Your goal - Looking at the records below, say how many lines contain "identity". Nothing else belongs in the answer.

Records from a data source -
────────────────────────────────────────
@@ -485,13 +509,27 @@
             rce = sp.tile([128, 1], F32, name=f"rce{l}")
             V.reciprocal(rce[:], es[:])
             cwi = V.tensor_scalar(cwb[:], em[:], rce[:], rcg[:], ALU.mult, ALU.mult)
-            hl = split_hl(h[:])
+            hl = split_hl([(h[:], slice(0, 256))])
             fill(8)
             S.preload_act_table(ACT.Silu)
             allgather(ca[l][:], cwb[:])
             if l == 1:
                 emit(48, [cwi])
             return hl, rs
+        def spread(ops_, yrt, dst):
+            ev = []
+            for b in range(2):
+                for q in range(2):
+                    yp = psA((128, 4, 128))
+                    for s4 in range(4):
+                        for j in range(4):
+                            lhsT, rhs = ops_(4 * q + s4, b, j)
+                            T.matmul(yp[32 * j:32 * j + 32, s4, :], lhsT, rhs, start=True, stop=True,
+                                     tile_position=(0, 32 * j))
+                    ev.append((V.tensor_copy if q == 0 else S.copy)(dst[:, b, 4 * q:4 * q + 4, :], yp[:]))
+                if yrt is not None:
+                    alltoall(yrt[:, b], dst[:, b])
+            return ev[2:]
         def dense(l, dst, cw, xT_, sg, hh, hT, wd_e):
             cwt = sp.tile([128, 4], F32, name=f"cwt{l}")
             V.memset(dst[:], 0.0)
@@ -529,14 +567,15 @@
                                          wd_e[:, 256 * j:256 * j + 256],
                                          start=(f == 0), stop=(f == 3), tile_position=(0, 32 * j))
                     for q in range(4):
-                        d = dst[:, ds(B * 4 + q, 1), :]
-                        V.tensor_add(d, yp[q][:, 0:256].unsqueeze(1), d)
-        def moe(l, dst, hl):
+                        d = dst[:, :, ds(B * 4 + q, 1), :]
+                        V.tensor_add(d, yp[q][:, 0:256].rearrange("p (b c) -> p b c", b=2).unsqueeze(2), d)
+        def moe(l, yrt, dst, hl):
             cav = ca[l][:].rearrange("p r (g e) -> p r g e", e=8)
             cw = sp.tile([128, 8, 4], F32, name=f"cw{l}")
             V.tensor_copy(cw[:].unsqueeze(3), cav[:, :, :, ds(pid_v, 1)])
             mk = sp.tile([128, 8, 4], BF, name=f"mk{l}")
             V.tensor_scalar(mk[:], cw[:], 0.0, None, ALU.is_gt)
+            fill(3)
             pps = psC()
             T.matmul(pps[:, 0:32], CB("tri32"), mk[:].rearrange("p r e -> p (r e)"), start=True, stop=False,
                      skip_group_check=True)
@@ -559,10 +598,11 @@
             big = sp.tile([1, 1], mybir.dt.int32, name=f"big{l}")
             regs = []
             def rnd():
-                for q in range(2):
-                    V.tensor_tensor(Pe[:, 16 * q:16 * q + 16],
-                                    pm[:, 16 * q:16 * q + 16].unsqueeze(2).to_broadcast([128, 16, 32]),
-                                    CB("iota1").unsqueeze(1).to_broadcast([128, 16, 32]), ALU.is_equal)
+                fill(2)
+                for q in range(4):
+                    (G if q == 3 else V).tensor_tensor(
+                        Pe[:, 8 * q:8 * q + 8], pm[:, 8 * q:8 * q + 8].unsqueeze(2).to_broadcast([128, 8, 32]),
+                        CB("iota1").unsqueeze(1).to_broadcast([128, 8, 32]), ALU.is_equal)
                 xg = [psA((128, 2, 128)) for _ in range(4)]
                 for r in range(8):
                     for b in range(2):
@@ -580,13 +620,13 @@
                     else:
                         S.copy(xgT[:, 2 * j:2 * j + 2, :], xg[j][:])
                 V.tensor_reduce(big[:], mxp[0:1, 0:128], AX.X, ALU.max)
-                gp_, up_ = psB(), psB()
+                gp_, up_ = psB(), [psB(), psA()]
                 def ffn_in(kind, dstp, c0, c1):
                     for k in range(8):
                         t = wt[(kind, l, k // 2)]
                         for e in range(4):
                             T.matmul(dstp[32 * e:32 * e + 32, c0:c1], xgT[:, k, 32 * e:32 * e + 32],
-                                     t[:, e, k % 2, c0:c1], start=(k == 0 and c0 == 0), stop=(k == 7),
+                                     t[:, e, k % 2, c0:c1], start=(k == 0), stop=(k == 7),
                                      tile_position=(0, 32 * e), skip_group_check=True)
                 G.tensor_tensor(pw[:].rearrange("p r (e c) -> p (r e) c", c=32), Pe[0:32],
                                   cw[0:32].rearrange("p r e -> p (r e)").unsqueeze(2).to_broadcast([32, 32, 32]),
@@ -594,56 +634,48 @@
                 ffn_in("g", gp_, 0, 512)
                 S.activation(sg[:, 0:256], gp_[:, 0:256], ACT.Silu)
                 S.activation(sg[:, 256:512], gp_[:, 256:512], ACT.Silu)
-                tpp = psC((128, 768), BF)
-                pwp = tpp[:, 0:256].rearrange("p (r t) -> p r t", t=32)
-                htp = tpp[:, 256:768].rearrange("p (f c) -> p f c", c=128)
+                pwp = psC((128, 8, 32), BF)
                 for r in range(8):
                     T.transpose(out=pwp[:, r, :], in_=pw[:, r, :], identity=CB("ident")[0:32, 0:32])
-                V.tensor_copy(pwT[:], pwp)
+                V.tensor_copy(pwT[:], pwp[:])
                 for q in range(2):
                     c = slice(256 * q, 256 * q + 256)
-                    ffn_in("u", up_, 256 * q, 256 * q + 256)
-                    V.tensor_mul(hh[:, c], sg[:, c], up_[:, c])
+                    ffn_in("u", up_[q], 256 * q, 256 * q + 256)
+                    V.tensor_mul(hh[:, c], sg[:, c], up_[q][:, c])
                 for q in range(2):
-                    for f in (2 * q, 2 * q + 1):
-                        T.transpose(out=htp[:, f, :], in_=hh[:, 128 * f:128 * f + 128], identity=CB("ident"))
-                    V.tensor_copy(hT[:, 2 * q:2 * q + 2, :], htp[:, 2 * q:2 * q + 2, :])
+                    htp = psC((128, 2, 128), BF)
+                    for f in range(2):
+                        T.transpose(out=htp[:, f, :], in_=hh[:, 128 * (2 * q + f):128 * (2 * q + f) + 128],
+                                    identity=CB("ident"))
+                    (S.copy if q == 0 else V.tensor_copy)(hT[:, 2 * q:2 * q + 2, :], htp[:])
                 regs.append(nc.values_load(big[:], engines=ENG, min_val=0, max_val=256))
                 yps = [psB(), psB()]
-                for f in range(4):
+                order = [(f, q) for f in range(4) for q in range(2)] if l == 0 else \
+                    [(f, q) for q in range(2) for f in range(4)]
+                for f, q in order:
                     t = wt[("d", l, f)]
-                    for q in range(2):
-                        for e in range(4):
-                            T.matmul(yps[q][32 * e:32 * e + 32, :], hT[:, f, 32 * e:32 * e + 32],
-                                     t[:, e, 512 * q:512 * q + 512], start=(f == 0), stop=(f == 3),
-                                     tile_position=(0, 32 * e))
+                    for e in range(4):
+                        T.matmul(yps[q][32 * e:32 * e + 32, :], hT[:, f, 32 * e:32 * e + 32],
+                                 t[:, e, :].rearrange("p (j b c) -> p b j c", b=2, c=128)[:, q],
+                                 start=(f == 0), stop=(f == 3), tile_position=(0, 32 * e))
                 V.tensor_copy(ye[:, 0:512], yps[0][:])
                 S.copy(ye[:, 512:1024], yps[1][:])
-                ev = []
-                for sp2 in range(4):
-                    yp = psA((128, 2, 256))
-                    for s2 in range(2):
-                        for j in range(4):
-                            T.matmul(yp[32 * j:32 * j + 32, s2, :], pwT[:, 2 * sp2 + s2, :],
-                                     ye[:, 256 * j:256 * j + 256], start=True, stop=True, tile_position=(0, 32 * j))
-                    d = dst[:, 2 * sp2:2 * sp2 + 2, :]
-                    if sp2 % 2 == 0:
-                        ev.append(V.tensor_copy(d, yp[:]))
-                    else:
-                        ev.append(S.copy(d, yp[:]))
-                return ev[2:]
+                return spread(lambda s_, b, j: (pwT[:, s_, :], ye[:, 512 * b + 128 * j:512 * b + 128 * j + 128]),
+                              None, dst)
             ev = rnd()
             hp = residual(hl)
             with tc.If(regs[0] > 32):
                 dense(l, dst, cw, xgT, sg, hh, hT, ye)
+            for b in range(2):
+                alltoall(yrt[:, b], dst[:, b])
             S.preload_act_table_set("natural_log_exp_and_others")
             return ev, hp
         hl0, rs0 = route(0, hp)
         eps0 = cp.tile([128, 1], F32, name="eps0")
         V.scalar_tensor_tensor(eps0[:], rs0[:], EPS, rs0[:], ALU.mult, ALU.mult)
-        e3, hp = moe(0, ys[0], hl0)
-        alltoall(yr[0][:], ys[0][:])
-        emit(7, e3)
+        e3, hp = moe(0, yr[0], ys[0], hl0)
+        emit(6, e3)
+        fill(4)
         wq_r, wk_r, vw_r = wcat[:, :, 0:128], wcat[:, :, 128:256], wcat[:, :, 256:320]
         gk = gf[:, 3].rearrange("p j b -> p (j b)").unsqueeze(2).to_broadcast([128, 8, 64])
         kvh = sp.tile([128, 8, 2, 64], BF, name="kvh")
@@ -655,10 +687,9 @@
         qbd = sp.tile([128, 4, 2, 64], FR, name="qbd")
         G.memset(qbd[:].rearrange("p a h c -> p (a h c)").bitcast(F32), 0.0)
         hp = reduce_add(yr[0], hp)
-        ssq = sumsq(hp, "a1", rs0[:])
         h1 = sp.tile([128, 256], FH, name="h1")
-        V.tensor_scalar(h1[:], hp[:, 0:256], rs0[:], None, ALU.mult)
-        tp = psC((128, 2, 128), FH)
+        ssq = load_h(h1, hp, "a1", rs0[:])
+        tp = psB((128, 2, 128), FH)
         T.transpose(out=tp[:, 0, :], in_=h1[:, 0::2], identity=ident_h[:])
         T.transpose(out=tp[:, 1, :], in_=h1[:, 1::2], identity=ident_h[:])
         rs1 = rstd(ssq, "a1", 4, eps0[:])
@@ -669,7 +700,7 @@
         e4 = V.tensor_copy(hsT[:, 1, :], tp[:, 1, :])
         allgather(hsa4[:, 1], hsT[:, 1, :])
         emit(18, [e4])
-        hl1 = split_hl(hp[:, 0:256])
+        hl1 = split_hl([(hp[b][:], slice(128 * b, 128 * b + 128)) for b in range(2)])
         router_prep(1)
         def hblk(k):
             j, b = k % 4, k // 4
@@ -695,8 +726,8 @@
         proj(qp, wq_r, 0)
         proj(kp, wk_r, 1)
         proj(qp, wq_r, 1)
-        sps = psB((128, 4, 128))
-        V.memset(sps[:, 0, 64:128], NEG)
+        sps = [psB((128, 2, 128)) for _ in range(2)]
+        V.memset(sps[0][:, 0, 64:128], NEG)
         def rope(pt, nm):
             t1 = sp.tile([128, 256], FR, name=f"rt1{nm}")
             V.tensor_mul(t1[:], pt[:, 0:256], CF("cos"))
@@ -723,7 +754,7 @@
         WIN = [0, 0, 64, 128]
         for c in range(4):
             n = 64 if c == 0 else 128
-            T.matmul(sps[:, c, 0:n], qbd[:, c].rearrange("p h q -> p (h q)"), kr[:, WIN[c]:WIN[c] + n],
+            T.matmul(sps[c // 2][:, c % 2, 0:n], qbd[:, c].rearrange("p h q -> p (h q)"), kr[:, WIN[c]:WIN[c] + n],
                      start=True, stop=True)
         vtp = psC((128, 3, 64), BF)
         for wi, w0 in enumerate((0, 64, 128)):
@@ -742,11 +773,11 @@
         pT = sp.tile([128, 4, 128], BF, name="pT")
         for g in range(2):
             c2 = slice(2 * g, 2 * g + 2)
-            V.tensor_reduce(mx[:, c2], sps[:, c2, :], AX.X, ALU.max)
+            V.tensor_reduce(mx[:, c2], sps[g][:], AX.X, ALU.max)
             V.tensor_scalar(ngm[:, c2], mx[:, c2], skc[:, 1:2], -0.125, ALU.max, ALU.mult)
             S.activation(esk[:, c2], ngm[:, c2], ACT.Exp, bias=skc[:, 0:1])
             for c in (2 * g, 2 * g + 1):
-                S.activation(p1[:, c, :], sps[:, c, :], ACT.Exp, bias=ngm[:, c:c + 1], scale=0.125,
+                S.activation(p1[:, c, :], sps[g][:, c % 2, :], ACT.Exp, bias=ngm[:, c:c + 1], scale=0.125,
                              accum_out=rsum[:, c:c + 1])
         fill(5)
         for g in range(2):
────────────────────────────────────────
Your response - 5